PROBLEM =
Every line of the records that holds the word "stops" should be copied out.

Entries taken from a collection
#####
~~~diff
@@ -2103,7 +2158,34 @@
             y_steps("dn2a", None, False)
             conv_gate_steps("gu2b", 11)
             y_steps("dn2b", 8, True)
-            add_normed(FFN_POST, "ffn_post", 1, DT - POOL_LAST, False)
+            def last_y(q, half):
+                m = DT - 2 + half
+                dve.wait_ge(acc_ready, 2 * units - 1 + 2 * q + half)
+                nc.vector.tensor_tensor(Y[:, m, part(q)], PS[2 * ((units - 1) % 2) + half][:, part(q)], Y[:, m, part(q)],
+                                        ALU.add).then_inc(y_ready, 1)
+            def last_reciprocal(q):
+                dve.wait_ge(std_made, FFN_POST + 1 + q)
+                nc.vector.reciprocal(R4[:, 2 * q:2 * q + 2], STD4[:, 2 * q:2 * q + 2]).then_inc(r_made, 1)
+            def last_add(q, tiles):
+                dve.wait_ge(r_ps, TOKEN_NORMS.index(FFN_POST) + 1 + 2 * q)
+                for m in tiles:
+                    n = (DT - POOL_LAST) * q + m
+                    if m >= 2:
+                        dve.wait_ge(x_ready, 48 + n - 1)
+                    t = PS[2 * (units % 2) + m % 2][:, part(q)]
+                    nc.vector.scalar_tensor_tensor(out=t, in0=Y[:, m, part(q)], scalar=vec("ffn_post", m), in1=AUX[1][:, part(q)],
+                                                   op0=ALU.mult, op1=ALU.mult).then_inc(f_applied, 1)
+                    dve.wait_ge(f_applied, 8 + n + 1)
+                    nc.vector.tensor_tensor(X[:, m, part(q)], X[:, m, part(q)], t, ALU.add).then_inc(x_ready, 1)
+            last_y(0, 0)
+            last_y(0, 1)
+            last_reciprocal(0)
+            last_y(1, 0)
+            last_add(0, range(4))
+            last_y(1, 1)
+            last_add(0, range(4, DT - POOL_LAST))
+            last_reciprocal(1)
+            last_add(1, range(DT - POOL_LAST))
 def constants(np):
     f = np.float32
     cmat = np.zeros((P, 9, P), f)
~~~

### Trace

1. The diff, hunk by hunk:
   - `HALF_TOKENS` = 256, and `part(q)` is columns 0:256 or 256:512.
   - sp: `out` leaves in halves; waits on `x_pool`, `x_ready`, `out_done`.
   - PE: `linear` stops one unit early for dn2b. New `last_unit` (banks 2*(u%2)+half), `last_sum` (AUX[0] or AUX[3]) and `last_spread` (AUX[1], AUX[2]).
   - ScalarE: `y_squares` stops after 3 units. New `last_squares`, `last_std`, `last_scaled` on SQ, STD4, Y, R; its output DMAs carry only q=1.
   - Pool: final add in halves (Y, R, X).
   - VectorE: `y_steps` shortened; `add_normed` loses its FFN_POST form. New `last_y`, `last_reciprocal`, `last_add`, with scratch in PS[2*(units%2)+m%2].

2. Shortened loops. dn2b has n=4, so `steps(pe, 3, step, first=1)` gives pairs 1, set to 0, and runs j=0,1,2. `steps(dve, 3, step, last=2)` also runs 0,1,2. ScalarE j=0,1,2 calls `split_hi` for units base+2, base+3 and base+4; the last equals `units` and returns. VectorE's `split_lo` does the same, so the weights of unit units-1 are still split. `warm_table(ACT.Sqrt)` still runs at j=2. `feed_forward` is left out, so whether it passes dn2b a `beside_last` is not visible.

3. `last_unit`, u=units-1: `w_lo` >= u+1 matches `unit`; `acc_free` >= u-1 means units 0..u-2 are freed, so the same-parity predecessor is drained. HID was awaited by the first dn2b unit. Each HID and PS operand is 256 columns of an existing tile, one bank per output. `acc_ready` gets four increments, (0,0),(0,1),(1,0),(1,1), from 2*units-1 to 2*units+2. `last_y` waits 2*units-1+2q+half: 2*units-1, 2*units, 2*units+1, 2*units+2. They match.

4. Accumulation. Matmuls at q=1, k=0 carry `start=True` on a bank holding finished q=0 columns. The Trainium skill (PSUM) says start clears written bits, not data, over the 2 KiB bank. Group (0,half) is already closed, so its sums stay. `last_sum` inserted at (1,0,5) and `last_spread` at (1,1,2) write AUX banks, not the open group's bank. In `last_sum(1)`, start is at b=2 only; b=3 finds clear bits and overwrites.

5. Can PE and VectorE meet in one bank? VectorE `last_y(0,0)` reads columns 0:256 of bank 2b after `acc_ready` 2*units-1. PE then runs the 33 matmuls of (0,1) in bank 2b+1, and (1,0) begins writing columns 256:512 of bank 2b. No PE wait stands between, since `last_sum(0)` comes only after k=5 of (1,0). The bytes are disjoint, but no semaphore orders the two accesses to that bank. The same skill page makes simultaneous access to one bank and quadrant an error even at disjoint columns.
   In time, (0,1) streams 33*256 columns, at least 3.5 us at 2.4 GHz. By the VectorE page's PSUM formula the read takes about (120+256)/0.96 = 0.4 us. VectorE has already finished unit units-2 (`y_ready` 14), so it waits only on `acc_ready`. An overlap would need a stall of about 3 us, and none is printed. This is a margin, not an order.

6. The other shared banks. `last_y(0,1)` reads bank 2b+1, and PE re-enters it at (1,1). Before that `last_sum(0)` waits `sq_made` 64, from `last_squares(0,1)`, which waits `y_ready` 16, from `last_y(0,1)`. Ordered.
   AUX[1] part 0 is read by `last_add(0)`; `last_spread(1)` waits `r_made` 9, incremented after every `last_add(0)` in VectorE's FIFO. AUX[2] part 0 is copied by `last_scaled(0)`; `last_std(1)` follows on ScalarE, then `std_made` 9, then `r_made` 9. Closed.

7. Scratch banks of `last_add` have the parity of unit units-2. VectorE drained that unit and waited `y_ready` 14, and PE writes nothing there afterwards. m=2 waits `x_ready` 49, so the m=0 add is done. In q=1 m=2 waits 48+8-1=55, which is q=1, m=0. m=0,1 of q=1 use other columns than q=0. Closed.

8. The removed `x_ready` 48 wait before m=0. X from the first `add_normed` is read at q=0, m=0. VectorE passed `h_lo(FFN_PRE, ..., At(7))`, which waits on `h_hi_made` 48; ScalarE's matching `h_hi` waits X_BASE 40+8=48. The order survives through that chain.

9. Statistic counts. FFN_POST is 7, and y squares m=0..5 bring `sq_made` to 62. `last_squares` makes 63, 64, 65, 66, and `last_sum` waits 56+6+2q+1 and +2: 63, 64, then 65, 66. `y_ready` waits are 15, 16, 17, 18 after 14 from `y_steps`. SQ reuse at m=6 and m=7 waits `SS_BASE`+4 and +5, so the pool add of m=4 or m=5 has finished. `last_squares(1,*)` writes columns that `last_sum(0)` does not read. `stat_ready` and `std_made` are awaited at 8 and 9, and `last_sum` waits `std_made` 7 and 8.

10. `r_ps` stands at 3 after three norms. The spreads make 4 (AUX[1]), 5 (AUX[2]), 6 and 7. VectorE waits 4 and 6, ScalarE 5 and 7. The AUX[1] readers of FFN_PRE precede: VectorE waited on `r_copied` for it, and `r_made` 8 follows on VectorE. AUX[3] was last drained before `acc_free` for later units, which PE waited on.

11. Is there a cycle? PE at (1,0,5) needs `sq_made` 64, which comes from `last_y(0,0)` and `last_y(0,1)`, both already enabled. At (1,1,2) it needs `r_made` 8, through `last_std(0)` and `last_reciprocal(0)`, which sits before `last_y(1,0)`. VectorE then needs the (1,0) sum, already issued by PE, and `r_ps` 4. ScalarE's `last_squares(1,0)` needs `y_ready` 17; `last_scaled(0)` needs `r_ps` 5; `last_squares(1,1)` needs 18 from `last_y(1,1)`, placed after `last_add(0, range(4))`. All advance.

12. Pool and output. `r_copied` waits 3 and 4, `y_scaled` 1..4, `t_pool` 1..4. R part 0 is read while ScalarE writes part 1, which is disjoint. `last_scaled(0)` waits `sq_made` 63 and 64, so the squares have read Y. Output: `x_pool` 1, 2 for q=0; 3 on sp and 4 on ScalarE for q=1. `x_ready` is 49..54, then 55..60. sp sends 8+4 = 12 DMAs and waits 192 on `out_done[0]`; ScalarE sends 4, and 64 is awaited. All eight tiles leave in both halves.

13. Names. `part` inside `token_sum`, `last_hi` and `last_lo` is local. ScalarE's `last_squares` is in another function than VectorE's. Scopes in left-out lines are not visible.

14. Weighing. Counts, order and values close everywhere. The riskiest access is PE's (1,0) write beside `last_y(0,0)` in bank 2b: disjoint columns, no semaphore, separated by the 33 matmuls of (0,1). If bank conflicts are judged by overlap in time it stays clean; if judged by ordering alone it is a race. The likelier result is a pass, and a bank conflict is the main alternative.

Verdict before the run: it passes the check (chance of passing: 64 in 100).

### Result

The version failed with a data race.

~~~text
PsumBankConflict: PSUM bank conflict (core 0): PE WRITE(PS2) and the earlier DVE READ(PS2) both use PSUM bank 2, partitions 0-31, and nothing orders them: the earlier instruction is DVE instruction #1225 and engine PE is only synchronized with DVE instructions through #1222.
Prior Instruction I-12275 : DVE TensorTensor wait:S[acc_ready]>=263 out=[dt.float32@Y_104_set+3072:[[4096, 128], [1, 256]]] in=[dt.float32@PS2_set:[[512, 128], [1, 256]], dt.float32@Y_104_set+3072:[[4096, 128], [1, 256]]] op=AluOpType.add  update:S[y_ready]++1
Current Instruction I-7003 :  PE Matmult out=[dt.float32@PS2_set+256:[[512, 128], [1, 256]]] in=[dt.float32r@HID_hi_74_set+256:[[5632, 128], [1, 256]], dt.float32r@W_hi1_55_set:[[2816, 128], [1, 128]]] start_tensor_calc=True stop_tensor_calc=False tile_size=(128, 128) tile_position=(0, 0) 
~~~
#####
EXERCISE ANSWER =
   - PE: `linear` stops one unit early for dn2b. New `last_unit` (banks 2*(u%2)+half), `last_sum` (AUX[0] or AUX[3]) and `last_spread` (AUX[1], AUX[2]).
   - ScalarE: `y_squares` stops after 3 units. New `last_squares`, `last_std`, `last_scaled` on SQ, STD4, Y, R; its output DMAs carry only q=1.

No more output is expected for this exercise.